╔══
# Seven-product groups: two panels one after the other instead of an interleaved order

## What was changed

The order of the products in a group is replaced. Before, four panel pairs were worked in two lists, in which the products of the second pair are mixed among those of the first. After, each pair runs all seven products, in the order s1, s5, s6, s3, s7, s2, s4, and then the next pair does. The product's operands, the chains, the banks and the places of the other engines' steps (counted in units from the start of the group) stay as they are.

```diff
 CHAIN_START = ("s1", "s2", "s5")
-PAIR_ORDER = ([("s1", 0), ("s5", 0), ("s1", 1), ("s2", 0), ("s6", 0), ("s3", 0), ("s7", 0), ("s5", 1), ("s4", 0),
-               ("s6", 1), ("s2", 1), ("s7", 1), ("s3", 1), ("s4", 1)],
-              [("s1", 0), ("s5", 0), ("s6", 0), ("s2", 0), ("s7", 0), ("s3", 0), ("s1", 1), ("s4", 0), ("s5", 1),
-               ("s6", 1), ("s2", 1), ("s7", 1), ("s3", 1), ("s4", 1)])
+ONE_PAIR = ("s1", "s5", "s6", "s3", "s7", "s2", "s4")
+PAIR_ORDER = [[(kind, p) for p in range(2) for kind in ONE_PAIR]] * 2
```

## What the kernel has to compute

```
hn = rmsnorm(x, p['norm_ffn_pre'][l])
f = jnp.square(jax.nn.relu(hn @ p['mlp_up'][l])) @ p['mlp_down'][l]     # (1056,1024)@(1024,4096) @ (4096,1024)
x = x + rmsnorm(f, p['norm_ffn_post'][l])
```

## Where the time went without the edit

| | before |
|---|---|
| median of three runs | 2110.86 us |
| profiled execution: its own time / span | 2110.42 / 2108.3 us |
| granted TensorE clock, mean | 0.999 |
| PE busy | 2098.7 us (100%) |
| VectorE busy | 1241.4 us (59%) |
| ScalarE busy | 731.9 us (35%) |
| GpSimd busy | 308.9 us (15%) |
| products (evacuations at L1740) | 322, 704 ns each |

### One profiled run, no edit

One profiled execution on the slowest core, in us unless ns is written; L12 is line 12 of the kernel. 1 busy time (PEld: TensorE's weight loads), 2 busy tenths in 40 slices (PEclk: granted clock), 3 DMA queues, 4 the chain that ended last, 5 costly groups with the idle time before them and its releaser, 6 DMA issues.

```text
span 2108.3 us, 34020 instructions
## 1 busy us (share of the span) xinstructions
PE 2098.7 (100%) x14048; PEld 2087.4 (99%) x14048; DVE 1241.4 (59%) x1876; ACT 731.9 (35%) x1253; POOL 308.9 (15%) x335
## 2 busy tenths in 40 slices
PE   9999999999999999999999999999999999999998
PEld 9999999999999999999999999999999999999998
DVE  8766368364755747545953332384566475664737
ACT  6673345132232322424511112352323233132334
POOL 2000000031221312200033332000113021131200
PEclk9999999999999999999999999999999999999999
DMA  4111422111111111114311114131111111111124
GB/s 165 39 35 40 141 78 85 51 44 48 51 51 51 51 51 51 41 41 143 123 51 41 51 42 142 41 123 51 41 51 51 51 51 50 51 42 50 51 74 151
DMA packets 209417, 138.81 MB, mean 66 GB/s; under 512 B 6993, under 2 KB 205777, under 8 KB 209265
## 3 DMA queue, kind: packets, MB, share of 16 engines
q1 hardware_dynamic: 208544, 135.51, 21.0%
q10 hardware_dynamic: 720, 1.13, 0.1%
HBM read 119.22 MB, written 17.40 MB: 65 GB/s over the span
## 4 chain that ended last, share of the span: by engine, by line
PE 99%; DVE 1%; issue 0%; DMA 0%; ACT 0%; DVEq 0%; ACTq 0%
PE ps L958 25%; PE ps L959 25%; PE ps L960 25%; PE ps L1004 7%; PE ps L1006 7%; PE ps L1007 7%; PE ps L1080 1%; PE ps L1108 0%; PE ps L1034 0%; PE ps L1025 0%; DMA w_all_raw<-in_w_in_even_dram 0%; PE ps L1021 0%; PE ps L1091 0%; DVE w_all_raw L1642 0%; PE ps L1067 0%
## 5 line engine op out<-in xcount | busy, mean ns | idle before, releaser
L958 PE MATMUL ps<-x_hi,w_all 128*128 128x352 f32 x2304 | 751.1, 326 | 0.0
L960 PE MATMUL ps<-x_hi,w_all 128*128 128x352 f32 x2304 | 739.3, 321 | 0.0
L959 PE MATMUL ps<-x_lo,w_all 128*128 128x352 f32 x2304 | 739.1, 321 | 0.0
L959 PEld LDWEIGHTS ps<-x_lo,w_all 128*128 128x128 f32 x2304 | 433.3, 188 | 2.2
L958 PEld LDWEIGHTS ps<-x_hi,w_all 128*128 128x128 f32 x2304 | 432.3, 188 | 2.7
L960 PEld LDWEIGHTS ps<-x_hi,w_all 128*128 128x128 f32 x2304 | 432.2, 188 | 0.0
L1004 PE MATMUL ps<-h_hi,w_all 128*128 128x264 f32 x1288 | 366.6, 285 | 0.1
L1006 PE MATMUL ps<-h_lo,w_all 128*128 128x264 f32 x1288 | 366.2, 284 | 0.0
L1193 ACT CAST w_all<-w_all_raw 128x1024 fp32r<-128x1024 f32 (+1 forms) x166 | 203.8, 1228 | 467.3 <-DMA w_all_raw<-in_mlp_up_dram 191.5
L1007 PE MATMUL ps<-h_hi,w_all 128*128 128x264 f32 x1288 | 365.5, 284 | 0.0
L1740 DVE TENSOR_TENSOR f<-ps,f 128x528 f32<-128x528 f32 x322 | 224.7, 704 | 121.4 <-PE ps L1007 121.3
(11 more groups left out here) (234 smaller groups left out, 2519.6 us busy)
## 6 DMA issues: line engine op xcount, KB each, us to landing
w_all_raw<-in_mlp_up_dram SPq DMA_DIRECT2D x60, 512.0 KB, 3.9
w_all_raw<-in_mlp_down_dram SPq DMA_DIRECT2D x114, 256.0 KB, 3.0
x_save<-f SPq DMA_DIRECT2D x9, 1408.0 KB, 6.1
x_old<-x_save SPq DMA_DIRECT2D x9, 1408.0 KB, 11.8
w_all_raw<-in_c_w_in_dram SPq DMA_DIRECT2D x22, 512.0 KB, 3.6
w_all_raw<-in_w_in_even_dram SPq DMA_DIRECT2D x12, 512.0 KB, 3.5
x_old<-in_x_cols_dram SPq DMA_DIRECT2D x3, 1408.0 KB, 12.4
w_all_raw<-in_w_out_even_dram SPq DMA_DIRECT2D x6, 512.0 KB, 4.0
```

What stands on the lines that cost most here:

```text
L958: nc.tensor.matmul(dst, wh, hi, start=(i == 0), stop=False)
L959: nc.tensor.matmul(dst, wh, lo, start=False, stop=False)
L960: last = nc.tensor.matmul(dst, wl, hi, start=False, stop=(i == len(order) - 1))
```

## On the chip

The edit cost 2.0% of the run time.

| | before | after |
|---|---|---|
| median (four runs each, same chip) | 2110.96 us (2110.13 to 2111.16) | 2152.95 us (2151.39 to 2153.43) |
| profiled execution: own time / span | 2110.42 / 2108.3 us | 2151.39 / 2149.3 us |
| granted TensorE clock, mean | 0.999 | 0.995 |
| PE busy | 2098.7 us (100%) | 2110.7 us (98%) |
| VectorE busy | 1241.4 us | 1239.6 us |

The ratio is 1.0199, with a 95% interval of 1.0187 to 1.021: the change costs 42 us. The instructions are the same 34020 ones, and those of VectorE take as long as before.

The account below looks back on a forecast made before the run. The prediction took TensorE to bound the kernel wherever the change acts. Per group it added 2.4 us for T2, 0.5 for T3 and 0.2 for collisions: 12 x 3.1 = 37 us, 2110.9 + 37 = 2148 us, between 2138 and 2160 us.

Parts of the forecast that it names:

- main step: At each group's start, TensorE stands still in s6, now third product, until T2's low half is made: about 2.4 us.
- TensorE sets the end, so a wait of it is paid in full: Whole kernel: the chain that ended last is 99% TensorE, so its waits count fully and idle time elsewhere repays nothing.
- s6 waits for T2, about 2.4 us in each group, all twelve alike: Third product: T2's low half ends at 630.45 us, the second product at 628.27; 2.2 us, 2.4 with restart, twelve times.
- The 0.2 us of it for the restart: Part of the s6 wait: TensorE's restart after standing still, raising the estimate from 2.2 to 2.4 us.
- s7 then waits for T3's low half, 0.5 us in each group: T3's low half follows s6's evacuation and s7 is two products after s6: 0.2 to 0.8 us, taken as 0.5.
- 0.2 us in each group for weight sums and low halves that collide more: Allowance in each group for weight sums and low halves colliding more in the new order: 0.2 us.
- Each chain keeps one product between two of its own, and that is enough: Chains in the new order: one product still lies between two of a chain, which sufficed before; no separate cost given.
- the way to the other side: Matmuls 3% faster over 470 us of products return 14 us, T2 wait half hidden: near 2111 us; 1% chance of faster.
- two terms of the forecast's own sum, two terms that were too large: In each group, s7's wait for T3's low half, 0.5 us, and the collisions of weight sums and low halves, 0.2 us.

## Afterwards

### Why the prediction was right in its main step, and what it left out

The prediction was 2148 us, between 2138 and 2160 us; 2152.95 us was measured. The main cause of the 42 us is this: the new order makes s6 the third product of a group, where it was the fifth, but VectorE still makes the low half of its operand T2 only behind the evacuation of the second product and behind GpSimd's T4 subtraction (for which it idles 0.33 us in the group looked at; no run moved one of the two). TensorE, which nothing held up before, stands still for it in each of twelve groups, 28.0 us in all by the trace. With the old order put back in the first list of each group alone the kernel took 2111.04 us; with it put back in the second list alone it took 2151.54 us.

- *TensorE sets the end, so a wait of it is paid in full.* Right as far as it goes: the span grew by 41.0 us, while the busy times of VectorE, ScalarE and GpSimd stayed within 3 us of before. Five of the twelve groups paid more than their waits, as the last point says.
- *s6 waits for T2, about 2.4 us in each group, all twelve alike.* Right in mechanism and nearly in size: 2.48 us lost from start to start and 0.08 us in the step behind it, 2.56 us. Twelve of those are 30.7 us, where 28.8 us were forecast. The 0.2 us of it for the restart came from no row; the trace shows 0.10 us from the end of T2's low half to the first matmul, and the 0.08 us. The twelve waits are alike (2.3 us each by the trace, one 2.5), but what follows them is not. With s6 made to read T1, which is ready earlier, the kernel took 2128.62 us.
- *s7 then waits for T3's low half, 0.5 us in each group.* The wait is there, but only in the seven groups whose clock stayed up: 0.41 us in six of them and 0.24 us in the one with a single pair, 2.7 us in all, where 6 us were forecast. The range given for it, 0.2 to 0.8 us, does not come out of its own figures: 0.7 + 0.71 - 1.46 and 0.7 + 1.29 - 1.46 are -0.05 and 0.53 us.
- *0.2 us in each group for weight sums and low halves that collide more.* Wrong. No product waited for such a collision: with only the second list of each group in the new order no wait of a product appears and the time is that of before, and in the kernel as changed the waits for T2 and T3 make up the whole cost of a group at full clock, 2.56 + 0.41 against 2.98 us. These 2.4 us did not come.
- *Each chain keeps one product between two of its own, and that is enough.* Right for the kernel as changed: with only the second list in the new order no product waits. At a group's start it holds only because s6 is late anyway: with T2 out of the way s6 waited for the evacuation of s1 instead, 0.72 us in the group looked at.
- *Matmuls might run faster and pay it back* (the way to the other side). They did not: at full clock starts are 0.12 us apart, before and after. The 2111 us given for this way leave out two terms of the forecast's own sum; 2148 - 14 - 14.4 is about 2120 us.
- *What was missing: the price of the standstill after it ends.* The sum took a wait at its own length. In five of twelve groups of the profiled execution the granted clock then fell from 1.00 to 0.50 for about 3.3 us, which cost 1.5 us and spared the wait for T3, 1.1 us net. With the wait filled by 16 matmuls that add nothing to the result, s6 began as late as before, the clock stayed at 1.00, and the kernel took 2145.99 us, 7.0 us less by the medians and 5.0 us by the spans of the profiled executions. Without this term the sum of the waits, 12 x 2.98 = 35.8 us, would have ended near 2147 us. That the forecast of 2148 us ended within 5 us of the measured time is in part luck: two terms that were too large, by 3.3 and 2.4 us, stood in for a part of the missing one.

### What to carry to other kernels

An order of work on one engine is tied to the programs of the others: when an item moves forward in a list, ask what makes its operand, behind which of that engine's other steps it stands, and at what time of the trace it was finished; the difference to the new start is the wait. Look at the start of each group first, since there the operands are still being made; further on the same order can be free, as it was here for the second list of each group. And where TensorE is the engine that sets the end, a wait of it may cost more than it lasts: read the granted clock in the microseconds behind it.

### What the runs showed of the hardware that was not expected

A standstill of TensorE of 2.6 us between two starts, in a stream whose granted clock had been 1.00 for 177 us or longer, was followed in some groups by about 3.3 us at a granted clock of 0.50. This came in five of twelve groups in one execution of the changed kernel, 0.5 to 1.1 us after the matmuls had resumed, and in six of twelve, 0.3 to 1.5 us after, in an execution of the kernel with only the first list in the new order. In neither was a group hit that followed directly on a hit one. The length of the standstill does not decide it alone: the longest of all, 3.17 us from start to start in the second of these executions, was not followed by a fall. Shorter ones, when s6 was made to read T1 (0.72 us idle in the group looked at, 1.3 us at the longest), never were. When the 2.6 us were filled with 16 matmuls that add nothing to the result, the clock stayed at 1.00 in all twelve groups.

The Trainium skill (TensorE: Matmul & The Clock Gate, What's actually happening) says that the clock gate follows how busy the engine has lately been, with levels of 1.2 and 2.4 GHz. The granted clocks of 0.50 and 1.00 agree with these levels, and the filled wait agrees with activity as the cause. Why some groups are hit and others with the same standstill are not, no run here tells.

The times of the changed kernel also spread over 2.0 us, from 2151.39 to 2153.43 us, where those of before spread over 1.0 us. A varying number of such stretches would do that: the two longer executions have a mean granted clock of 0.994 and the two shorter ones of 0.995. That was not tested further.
╚══
## [Task to complete]
From the data above, gather every line that includes the word "xcount".

## [Reply to the exercise]
## 5 line engine op out<-in xcount | busy, mean ns | idle before, releaser
## 6 DMA issues: line engine op xcount, KB each, us to landing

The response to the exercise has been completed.